Collection entries:
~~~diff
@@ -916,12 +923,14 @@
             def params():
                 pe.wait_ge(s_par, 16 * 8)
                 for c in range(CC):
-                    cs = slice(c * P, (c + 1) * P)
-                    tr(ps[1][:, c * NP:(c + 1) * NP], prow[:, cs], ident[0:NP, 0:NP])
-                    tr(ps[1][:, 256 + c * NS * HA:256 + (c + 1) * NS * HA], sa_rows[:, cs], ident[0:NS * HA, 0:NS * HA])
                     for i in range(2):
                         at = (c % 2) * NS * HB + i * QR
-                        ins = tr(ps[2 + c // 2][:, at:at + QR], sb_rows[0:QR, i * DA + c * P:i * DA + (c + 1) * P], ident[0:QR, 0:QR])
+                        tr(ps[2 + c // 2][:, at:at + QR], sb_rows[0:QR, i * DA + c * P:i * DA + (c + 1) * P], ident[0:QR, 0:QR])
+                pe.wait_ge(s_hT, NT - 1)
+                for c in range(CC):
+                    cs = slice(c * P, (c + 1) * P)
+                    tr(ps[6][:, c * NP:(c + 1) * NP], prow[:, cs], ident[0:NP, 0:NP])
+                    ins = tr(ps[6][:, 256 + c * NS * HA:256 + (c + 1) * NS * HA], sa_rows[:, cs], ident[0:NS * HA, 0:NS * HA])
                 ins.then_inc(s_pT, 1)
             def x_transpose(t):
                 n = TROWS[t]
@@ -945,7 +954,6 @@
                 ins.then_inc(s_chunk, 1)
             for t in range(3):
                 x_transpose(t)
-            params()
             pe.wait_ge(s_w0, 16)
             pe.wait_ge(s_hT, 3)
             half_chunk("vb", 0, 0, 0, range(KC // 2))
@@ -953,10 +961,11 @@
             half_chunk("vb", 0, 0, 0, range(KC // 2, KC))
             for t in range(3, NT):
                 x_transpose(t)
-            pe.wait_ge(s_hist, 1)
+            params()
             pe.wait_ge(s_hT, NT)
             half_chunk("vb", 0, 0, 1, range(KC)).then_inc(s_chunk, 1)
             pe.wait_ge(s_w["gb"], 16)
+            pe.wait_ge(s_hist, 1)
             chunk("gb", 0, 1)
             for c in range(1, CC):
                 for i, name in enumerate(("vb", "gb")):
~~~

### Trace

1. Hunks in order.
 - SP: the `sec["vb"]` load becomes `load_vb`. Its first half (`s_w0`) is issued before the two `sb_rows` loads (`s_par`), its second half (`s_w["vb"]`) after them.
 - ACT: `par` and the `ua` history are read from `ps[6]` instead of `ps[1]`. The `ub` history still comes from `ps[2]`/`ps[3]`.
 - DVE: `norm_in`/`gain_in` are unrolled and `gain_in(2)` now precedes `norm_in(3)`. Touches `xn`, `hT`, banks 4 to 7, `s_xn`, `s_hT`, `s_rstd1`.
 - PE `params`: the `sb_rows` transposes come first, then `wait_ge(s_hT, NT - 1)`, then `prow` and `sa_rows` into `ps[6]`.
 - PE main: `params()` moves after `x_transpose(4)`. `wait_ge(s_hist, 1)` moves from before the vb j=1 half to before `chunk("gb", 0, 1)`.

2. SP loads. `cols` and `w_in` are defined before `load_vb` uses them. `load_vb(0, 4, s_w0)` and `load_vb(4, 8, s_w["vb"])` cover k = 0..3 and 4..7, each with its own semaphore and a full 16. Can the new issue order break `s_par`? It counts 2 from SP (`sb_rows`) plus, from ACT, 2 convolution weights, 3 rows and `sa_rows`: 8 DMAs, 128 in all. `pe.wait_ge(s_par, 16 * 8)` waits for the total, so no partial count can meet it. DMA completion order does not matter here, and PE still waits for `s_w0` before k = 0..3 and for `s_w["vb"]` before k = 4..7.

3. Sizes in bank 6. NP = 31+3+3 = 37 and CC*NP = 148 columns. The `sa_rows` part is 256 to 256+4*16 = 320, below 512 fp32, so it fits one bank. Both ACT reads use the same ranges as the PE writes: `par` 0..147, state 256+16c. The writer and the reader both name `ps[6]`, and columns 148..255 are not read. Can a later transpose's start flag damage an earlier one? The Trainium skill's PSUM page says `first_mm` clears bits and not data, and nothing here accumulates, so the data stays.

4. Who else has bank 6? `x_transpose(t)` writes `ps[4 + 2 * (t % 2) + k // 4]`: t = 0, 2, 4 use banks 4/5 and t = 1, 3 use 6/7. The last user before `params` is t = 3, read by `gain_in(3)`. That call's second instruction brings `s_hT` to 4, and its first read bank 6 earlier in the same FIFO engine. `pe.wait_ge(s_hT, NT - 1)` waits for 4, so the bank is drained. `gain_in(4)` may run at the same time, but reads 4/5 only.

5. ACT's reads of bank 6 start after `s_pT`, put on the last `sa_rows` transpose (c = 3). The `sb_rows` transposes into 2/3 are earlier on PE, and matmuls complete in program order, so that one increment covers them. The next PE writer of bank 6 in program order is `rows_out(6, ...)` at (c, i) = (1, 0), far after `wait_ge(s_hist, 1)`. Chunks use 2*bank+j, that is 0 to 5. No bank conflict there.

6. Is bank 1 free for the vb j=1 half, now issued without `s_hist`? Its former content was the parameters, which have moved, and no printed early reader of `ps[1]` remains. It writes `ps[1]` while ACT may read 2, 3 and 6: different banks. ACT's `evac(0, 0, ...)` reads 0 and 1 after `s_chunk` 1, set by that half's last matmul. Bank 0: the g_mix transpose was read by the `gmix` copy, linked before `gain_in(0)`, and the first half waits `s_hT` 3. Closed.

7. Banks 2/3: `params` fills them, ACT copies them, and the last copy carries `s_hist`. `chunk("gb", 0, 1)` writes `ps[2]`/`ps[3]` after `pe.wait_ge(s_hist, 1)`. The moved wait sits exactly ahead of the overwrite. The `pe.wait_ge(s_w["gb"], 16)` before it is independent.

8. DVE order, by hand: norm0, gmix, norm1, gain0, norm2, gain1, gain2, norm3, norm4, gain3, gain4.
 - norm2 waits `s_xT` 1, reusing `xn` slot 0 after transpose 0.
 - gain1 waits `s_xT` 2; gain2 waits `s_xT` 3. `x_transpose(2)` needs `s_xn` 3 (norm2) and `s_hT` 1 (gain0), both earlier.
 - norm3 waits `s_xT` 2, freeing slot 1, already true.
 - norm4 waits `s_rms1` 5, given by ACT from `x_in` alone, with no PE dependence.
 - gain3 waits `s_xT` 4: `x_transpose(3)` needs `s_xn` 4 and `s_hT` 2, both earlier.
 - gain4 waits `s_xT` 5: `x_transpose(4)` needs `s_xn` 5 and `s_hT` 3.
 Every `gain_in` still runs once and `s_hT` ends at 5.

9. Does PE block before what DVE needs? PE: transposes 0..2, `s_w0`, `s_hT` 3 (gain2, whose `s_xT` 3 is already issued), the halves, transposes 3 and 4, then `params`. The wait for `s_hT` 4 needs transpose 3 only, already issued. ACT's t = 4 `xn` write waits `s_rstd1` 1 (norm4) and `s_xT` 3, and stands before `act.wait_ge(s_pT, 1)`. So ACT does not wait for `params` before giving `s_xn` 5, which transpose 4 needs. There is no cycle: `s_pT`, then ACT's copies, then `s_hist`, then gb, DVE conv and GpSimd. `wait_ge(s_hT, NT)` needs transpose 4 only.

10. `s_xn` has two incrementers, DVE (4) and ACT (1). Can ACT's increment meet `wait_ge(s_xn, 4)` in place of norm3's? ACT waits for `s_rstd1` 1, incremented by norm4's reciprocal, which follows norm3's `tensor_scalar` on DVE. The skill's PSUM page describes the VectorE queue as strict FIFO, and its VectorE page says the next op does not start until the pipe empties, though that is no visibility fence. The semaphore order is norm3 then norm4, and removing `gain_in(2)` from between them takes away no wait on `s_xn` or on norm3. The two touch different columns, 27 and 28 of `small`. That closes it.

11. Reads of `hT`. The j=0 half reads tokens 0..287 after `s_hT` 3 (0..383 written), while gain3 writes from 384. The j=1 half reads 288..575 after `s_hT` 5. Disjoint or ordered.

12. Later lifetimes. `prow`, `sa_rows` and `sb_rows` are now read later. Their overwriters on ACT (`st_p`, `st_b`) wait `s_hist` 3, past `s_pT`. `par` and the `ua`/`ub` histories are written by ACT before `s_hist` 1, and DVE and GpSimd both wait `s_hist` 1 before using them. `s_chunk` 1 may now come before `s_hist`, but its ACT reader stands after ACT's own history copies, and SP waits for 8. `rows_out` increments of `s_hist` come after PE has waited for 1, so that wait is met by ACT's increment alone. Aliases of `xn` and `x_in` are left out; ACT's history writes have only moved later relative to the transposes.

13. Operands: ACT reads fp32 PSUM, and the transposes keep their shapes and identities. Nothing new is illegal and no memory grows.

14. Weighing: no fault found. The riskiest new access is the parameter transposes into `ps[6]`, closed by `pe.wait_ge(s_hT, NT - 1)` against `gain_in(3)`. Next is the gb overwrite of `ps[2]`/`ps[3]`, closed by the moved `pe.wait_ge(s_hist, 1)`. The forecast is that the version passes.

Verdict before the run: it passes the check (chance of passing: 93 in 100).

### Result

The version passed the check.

### EXERCISE INSTRUCTIONS
In how many lines of the data above does the word "written" occur? Only the number is wanted.

### RESULT
2